MATERIALS PROVIDED
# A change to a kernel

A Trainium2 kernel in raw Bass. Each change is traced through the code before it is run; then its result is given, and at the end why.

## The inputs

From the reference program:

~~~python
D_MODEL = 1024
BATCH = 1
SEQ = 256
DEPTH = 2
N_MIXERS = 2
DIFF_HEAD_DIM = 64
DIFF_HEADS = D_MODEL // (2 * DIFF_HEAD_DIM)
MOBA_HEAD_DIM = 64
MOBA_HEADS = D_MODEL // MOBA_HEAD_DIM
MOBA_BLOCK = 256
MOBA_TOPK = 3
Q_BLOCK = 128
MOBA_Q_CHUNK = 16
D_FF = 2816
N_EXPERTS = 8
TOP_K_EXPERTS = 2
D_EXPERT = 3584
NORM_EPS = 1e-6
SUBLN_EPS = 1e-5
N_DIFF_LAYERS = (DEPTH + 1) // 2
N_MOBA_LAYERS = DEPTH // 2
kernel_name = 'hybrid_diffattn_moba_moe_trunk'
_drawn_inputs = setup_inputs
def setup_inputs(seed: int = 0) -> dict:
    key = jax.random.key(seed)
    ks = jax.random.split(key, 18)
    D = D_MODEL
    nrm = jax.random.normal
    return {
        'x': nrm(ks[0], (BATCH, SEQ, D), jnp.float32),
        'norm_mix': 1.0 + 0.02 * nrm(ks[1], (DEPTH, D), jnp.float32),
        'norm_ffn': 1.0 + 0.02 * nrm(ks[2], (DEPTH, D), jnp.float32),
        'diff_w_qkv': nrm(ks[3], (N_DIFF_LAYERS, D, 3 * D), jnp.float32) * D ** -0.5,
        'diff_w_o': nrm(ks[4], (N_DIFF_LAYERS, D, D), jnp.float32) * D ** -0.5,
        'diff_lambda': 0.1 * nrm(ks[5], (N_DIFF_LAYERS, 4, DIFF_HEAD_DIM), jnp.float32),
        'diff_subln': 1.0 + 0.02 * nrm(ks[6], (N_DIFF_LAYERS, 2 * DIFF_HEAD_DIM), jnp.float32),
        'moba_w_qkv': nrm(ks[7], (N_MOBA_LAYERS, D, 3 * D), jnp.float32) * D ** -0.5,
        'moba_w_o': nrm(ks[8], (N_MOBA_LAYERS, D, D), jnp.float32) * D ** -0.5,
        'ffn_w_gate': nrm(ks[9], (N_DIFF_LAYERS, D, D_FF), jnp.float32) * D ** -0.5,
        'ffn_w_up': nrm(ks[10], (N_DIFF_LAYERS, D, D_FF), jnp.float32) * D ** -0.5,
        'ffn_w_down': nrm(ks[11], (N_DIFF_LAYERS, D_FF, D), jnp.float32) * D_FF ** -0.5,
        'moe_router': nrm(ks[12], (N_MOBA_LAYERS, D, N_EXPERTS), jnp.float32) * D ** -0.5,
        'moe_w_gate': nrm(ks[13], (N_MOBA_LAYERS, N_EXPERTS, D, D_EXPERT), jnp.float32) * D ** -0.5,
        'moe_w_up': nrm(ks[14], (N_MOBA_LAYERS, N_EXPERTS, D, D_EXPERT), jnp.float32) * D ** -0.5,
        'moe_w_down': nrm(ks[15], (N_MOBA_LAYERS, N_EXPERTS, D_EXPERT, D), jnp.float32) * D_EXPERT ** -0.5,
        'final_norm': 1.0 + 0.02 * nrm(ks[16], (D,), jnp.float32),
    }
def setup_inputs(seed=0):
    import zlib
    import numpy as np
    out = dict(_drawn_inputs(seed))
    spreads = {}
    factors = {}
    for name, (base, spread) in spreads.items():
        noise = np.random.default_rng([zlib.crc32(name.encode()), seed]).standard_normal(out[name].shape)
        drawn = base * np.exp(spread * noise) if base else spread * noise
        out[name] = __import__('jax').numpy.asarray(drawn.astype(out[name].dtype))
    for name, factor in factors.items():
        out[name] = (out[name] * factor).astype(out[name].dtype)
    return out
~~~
---
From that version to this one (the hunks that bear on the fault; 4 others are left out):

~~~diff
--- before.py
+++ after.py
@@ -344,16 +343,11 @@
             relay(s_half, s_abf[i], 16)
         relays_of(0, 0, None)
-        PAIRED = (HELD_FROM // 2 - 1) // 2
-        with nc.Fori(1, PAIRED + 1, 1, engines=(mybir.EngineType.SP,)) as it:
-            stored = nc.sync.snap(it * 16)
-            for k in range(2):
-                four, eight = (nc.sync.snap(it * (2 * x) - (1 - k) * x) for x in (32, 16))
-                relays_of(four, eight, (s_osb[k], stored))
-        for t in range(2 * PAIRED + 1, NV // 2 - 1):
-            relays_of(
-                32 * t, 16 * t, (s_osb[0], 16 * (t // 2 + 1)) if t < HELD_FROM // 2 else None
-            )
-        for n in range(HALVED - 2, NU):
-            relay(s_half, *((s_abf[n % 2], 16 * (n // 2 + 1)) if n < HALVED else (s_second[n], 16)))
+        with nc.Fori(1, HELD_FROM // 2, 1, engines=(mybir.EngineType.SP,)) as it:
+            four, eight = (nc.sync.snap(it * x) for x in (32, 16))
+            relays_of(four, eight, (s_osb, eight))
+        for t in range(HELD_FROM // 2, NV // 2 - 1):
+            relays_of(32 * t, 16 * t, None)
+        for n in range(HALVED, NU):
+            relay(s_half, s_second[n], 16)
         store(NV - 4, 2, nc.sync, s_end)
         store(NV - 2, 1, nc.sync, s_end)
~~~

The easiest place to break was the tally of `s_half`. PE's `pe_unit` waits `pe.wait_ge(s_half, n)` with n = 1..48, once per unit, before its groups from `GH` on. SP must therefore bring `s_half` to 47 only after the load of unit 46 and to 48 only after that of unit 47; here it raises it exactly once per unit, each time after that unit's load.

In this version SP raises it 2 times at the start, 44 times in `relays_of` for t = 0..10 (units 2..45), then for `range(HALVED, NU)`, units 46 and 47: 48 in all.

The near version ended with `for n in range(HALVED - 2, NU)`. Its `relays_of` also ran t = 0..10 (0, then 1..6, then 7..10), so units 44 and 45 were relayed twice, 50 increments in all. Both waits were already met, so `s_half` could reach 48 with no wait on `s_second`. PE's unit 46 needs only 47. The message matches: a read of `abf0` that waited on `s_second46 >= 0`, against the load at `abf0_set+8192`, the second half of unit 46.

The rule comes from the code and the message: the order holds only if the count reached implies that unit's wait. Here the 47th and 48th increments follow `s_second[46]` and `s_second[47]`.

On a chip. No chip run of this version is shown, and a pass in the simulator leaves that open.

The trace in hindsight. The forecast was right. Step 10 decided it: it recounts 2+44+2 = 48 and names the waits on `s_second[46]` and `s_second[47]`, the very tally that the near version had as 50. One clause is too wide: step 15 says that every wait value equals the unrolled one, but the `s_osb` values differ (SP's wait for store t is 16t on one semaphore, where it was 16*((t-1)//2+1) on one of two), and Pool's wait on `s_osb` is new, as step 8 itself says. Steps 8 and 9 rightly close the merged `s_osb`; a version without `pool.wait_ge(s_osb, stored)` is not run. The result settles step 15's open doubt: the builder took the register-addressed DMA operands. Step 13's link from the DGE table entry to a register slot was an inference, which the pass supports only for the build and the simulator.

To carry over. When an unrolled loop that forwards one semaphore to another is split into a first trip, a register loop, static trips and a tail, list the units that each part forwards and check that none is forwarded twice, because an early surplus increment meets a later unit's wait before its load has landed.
* * *
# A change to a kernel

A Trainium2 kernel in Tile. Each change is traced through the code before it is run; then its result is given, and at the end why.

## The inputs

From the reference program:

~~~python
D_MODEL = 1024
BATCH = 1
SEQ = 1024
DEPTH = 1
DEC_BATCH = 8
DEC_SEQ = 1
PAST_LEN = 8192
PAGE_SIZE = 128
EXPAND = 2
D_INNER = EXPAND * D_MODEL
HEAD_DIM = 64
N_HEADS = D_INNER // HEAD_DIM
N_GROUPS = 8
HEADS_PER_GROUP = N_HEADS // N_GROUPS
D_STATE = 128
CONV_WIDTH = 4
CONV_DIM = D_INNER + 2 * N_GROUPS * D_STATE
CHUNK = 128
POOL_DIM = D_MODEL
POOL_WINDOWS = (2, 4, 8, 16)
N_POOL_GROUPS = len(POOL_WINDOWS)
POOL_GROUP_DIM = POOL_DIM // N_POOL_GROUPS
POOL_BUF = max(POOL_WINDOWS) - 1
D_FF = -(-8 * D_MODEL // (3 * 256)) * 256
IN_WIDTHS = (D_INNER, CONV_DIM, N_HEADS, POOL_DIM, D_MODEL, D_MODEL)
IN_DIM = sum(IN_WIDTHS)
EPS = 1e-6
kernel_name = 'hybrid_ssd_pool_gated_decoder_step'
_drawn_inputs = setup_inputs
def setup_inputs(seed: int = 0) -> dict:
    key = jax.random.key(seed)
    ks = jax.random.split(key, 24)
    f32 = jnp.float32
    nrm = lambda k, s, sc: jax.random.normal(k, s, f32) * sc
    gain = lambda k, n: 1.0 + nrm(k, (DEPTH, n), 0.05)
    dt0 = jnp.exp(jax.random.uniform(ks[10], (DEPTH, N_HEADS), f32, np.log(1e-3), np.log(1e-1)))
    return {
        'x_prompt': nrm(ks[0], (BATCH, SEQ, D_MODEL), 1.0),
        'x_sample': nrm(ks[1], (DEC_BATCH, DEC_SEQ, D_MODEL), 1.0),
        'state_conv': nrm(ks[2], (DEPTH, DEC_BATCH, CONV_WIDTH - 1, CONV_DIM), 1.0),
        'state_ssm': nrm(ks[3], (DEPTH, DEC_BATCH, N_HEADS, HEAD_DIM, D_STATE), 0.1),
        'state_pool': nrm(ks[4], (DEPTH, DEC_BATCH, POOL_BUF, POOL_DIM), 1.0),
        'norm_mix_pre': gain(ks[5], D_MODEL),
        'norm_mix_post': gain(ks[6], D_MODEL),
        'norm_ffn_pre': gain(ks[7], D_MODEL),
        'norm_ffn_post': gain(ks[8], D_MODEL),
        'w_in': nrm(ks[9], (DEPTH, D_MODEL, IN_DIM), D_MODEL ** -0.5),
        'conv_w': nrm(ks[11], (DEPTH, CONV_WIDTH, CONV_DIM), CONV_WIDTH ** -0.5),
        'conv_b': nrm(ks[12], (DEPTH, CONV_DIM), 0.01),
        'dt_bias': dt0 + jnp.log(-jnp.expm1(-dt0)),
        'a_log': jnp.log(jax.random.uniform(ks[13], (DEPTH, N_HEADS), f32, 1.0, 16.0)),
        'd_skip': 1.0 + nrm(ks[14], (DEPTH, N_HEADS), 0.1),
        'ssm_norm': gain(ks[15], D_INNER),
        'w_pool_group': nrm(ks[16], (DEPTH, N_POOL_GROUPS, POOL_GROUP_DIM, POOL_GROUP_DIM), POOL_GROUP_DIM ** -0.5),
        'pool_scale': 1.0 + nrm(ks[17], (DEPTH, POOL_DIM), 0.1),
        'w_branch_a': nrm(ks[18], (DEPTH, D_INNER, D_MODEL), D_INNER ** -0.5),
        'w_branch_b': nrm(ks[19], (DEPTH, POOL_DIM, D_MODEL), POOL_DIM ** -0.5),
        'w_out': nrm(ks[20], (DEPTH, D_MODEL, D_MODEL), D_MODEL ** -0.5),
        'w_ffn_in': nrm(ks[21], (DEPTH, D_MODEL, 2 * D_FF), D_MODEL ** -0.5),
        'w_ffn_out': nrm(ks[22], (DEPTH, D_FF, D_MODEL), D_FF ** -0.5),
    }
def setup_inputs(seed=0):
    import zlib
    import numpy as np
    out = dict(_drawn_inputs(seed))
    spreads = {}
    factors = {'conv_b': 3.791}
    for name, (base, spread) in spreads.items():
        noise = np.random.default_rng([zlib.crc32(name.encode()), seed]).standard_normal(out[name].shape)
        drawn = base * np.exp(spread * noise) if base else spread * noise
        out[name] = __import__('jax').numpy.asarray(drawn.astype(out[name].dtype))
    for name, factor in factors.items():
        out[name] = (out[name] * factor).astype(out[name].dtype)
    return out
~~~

EXERCISE PROMPT
From the records above, return each line where "else" occurs.

ANSWER TO THE EXERCISE
        drawn = base * np.exp(spread * noise) if base else spread * noise
-                32 * t, 16 * t, (s_osb[0], 16 * (t // 2 + 1)) if t < HELD_FROM // 2 else None
-            relay(s_half, *((s_abf[n % 2], 16 * (n // 2 + 1)) if n < HALVED else (s_second[n], 16)))
        drawn = base * np.exp(spread * noise) if base else spread * noise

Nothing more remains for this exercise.